▶ _Task instructions_
How many of the lines below contain "pset"? Answer with that number alone.

▶ _Input data_
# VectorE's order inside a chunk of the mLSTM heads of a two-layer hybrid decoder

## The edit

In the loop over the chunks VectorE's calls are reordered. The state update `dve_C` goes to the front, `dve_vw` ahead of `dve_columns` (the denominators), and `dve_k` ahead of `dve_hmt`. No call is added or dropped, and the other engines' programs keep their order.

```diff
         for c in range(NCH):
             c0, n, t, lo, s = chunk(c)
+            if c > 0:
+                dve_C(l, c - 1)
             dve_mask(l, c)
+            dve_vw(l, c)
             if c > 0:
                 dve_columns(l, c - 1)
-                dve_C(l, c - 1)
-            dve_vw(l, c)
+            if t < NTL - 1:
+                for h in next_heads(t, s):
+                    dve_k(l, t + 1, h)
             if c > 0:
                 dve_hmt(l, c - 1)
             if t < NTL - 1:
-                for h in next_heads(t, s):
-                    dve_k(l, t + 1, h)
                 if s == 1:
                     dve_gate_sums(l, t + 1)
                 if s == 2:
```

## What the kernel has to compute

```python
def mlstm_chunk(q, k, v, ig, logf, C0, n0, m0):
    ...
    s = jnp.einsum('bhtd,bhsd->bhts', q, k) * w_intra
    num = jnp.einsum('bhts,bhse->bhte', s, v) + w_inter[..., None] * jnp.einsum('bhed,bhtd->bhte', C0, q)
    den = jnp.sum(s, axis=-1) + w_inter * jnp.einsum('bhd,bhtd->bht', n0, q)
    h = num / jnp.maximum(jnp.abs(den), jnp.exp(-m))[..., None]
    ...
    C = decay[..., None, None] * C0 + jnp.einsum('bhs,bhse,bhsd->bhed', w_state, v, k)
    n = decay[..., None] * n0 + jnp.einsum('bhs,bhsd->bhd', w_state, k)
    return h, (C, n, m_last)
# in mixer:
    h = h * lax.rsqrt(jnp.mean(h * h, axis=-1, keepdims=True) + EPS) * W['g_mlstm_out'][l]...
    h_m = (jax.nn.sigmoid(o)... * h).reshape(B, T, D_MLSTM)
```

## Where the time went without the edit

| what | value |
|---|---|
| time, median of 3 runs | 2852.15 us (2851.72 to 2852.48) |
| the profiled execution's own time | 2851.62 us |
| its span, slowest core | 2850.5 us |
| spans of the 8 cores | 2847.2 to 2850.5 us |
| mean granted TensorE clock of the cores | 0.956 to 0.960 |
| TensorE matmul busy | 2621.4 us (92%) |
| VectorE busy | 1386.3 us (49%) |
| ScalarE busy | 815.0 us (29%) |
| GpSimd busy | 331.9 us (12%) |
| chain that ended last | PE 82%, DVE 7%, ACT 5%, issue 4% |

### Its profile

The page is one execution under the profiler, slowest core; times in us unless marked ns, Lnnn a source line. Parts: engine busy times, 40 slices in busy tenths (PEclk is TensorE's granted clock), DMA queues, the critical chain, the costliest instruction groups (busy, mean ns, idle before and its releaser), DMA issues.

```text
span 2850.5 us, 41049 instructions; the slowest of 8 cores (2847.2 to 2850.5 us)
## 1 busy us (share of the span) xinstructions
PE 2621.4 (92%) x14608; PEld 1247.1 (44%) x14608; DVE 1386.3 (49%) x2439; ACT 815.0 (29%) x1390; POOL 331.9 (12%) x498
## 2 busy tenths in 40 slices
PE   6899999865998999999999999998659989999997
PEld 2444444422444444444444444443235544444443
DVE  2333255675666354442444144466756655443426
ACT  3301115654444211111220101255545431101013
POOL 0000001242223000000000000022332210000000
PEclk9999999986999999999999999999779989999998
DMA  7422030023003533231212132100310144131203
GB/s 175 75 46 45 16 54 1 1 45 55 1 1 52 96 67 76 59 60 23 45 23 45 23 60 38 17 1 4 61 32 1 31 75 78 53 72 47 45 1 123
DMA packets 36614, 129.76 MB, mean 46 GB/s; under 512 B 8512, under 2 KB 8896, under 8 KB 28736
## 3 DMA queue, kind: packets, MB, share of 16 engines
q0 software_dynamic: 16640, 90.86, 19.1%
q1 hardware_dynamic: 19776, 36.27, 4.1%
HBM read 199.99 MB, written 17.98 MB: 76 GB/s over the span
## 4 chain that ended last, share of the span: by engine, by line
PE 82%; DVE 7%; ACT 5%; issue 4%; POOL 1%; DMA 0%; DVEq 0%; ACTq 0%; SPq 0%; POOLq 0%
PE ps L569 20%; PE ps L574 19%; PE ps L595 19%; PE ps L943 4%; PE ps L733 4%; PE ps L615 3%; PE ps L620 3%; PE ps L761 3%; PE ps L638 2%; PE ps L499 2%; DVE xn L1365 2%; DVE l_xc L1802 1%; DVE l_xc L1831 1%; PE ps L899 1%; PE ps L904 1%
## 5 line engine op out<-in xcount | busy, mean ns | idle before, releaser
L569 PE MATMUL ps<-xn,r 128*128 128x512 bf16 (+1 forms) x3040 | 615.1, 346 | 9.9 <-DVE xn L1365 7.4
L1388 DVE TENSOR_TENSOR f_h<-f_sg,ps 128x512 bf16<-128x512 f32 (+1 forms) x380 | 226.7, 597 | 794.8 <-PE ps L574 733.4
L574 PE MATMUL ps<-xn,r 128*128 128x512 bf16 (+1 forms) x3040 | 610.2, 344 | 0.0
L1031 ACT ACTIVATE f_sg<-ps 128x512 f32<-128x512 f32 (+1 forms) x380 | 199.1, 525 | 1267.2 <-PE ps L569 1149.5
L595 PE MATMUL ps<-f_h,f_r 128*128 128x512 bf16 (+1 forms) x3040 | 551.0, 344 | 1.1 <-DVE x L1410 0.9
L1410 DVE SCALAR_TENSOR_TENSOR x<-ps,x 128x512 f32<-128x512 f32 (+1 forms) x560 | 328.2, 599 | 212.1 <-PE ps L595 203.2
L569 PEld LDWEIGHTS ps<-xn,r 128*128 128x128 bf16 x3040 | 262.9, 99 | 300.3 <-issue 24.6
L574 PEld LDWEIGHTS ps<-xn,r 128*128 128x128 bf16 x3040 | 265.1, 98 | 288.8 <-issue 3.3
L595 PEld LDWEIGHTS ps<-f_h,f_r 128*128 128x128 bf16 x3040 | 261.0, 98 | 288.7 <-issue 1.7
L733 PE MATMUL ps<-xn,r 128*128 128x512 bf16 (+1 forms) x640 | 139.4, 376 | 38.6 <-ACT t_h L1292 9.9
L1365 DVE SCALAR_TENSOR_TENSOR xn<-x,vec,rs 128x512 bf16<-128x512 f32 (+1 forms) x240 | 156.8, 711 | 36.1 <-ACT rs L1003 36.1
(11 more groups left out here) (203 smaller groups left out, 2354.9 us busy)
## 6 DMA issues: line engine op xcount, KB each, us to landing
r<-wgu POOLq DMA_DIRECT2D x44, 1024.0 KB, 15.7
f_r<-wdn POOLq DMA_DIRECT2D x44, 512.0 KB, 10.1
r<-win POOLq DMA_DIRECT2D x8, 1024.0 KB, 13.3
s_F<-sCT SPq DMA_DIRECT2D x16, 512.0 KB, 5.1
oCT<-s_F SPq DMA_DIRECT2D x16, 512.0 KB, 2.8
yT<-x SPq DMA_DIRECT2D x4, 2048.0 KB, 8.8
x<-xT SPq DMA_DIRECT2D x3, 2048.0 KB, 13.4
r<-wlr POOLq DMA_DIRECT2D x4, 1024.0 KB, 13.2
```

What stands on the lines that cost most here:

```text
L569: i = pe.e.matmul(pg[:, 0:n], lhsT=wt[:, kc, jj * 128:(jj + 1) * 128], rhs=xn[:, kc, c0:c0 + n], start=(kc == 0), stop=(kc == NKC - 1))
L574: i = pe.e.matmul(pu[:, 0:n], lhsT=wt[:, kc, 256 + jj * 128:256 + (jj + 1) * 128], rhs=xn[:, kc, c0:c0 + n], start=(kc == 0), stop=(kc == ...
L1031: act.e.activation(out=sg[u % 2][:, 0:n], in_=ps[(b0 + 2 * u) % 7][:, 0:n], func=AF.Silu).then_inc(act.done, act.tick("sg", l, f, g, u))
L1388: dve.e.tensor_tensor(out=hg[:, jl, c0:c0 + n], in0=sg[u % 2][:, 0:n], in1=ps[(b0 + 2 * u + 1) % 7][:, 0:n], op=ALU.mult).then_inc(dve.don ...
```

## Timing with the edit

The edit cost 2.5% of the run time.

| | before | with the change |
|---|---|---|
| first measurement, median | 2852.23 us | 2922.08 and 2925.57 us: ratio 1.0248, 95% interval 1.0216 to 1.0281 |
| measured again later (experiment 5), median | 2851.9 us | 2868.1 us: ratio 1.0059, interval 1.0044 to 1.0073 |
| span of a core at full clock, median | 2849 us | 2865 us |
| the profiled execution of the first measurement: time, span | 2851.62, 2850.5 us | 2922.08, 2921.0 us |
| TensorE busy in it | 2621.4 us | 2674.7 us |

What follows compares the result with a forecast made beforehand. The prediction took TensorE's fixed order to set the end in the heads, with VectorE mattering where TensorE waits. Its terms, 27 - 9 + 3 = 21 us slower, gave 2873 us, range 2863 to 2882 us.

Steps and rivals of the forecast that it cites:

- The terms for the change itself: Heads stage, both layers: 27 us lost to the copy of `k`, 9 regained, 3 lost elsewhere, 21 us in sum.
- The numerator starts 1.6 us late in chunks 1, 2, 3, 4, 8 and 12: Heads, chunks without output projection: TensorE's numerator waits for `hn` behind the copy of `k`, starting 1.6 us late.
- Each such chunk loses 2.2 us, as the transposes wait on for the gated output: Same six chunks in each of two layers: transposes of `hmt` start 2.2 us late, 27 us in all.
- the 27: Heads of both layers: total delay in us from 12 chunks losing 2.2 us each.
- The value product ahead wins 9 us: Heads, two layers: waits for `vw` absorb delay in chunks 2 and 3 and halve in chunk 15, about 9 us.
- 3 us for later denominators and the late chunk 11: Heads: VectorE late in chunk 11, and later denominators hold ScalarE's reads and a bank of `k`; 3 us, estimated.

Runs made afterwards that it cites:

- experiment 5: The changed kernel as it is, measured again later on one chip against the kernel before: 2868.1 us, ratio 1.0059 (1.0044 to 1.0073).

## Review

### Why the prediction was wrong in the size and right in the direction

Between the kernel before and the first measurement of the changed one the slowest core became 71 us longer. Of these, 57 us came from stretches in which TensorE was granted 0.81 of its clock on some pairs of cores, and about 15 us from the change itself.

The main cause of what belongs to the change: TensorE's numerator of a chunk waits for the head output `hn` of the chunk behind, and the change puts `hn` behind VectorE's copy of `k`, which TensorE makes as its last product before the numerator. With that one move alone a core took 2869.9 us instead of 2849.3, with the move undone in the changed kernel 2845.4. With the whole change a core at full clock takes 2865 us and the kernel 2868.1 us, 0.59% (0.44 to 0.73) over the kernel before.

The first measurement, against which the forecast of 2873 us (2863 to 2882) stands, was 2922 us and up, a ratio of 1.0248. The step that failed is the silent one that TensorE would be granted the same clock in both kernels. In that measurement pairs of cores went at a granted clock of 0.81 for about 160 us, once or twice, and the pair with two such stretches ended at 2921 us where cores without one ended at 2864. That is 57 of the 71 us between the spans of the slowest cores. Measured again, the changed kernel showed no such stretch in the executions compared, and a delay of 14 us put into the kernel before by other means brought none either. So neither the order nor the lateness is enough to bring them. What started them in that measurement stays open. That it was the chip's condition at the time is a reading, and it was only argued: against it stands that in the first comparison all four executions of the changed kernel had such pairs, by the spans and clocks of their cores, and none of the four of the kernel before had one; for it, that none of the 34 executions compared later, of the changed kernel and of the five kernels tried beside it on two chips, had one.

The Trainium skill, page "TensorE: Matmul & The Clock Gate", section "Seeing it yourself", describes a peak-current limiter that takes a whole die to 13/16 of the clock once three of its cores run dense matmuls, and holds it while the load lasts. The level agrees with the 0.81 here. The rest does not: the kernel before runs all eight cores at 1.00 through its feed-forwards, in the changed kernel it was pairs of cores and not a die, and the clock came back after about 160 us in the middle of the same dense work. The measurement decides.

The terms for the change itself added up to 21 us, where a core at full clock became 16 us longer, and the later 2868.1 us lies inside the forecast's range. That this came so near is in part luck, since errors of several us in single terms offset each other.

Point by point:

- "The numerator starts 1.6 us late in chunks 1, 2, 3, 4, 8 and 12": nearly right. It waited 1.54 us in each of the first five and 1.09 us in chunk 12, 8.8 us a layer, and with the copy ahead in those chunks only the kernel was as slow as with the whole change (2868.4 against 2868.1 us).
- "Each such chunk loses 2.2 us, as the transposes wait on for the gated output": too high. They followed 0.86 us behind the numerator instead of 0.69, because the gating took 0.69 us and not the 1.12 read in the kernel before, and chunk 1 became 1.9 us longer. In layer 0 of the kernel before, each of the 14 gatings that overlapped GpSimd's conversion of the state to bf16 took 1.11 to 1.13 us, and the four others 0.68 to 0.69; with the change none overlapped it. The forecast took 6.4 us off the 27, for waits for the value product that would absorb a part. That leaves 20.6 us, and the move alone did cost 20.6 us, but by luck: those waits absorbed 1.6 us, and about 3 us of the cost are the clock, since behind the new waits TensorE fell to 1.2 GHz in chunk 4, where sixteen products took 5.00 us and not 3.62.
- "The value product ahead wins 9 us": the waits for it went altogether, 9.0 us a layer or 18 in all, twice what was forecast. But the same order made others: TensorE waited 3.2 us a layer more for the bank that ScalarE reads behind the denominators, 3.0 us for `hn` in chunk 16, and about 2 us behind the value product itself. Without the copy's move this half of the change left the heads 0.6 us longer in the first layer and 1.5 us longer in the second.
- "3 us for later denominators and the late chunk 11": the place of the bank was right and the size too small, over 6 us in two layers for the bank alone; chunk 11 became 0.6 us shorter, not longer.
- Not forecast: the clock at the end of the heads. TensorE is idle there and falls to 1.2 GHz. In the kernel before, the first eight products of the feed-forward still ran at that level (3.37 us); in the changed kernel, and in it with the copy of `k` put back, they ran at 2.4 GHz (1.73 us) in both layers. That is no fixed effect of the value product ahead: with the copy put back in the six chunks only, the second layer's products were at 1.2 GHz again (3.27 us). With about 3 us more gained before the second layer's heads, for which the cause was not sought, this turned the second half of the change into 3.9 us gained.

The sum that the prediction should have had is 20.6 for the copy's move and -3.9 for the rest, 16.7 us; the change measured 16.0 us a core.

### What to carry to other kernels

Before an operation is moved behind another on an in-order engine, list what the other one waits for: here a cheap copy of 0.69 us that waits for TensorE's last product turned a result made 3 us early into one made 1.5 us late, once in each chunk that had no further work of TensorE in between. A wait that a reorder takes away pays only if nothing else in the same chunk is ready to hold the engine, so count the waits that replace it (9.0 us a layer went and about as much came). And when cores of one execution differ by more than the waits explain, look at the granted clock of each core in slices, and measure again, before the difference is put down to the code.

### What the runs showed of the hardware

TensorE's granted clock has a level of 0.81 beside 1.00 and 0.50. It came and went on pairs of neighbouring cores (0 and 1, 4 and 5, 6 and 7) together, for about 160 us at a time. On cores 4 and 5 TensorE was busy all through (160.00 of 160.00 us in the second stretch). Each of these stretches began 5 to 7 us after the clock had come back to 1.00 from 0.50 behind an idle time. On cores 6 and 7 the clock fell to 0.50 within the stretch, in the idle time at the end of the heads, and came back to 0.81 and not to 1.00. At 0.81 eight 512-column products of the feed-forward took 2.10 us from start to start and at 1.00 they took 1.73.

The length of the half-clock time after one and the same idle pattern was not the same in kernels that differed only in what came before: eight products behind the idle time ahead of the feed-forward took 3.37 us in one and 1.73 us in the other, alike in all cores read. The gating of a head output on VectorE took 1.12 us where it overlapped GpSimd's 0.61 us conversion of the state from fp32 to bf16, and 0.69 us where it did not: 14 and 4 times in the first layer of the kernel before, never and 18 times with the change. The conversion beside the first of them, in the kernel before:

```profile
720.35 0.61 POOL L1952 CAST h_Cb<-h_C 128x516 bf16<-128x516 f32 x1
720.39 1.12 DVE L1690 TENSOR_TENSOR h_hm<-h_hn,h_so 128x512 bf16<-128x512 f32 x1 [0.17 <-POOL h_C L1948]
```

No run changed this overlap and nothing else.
* * *
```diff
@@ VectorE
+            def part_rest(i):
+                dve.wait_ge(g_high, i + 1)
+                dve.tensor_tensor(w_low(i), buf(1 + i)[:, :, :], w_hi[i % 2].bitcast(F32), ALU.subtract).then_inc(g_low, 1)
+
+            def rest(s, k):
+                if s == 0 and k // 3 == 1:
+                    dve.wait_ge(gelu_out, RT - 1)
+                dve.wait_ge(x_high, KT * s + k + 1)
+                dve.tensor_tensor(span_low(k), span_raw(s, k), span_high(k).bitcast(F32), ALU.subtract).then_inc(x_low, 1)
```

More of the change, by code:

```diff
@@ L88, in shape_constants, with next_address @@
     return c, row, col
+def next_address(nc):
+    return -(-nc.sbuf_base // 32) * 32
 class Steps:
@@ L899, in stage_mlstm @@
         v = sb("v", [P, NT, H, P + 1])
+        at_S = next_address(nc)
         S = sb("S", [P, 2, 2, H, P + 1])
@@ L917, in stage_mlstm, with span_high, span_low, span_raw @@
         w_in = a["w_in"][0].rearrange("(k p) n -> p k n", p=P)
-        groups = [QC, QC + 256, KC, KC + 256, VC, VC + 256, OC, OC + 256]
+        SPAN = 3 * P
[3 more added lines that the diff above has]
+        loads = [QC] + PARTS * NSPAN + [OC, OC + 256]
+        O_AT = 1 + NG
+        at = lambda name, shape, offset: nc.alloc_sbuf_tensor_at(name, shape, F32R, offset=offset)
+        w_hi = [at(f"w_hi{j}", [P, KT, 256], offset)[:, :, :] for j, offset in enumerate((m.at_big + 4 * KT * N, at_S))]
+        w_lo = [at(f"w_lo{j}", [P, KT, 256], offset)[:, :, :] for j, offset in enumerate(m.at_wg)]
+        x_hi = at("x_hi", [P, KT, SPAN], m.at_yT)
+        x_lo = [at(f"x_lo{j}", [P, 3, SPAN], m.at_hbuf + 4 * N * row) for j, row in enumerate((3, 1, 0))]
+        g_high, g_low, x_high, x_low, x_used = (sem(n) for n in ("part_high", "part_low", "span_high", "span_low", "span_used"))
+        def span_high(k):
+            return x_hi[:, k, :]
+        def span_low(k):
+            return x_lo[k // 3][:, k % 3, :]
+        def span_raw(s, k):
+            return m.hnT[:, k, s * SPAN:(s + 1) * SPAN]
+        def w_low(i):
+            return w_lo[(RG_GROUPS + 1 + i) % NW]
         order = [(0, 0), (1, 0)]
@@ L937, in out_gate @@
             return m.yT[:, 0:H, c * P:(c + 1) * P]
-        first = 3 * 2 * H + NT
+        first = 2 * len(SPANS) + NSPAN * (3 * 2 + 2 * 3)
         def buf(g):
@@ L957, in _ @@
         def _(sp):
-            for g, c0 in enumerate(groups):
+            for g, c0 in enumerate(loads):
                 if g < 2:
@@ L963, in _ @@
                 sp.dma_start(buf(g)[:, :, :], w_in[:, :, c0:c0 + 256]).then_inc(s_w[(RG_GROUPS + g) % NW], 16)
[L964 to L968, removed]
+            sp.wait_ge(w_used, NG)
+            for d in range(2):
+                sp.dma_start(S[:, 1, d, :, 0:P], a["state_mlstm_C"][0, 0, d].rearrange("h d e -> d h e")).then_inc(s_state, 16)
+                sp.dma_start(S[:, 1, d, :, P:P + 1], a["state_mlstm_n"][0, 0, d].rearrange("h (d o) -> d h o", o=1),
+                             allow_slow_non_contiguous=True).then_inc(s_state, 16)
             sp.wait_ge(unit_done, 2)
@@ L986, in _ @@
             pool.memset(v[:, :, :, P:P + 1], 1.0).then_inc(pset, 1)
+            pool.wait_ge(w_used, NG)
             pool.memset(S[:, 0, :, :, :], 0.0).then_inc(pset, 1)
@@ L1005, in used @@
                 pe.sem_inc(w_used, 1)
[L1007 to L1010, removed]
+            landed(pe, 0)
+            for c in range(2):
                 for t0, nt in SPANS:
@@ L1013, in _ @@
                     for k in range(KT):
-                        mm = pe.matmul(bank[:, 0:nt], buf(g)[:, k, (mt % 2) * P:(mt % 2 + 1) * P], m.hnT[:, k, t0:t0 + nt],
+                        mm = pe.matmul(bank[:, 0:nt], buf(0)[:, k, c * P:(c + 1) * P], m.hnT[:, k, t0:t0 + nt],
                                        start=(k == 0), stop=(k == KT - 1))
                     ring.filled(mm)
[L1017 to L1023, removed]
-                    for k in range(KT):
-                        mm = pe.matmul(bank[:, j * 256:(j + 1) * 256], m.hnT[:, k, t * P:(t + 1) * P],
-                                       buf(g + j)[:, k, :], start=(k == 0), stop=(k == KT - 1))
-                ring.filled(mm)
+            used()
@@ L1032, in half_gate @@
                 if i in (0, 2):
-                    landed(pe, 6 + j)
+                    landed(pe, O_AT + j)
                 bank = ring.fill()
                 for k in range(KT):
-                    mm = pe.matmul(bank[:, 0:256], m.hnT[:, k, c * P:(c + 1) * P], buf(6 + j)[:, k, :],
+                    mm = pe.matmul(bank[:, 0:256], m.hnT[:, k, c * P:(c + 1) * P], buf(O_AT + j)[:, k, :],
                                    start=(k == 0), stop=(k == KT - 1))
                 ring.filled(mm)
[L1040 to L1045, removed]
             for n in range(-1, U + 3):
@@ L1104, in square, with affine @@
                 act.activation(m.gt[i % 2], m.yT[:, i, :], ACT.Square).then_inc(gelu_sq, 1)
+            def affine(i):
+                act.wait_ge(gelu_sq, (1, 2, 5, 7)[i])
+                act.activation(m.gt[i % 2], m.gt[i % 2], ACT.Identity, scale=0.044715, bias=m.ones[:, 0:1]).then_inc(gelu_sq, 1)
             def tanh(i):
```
---
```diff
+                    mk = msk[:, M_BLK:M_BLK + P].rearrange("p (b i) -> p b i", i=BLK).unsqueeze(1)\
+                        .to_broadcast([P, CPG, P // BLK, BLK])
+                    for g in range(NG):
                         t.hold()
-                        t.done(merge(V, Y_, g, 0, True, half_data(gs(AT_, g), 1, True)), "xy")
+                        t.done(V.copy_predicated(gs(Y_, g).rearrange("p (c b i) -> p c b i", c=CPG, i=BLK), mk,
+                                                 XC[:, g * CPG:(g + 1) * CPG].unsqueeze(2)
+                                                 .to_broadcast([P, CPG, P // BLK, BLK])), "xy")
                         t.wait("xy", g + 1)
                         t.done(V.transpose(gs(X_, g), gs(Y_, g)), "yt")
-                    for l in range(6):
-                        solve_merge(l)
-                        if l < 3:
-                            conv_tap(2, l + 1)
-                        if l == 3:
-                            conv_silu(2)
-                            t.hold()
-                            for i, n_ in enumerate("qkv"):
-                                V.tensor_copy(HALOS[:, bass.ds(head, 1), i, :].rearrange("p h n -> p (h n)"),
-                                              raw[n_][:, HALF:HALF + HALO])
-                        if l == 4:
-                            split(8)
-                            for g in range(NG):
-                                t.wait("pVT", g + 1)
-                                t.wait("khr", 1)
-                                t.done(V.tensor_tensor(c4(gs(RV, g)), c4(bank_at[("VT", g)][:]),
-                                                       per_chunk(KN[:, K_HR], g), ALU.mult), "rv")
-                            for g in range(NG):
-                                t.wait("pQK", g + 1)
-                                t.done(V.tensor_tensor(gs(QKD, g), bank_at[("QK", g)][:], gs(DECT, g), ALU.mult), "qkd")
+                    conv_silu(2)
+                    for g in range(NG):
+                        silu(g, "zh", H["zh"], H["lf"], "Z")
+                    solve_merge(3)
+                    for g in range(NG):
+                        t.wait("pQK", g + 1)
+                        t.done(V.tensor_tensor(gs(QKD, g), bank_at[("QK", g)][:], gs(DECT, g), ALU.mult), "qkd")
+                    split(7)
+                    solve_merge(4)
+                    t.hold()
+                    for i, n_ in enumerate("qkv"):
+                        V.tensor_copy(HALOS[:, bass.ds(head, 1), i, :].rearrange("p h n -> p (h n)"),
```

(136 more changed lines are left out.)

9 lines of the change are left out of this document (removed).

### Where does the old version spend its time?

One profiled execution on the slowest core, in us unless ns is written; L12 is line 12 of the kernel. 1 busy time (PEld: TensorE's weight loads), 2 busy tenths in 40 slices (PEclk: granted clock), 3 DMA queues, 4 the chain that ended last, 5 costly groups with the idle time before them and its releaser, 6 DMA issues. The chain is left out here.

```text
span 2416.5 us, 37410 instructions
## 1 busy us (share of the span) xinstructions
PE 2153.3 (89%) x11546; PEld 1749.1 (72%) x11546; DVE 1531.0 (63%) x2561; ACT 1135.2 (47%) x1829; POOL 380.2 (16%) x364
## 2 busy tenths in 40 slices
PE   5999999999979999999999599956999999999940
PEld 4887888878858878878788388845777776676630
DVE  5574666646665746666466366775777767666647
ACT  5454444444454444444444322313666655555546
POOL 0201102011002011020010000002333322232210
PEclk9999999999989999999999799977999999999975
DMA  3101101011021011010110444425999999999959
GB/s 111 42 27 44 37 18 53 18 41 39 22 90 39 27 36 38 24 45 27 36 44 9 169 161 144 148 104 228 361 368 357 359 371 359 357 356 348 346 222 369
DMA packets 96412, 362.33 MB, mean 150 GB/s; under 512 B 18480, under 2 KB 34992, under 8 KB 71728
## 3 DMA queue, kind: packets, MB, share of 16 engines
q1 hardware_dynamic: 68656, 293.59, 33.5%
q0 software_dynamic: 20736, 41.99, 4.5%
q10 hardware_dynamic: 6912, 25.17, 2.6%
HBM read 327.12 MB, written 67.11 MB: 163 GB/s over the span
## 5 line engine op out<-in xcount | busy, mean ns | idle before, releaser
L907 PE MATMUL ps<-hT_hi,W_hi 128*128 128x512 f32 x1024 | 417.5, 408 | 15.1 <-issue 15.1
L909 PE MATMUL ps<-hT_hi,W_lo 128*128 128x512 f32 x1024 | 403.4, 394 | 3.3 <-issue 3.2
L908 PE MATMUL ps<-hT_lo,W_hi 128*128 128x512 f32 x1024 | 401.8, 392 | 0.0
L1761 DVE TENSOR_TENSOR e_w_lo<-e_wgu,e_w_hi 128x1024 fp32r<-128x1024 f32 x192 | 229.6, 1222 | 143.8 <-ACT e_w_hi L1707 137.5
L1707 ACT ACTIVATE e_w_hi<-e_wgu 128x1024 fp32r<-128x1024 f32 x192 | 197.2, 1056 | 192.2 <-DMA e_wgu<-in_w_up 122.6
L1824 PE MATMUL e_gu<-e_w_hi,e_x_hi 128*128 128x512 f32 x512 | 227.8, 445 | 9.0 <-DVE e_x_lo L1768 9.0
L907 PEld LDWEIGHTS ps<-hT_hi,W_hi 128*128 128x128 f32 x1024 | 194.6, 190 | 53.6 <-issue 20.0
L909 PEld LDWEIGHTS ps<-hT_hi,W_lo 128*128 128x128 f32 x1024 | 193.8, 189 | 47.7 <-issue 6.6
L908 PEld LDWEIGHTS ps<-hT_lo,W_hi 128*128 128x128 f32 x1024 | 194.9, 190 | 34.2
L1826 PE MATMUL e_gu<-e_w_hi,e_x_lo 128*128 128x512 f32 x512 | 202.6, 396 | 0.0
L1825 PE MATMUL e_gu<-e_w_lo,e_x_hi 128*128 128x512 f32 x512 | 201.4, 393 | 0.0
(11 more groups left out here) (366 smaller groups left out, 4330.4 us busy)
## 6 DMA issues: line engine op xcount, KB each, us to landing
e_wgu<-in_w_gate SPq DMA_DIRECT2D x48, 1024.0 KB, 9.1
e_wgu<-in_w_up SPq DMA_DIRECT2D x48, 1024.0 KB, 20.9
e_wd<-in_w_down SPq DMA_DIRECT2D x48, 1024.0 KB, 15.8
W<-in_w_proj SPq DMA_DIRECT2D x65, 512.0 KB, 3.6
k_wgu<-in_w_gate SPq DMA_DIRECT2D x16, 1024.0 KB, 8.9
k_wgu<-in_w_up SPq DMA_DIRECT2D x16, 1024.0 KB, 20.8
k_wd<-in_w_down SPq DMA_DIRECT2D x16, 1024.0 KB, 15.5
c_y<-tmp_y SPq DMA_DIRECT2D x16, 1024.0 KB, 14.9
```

▶ _Output below_
2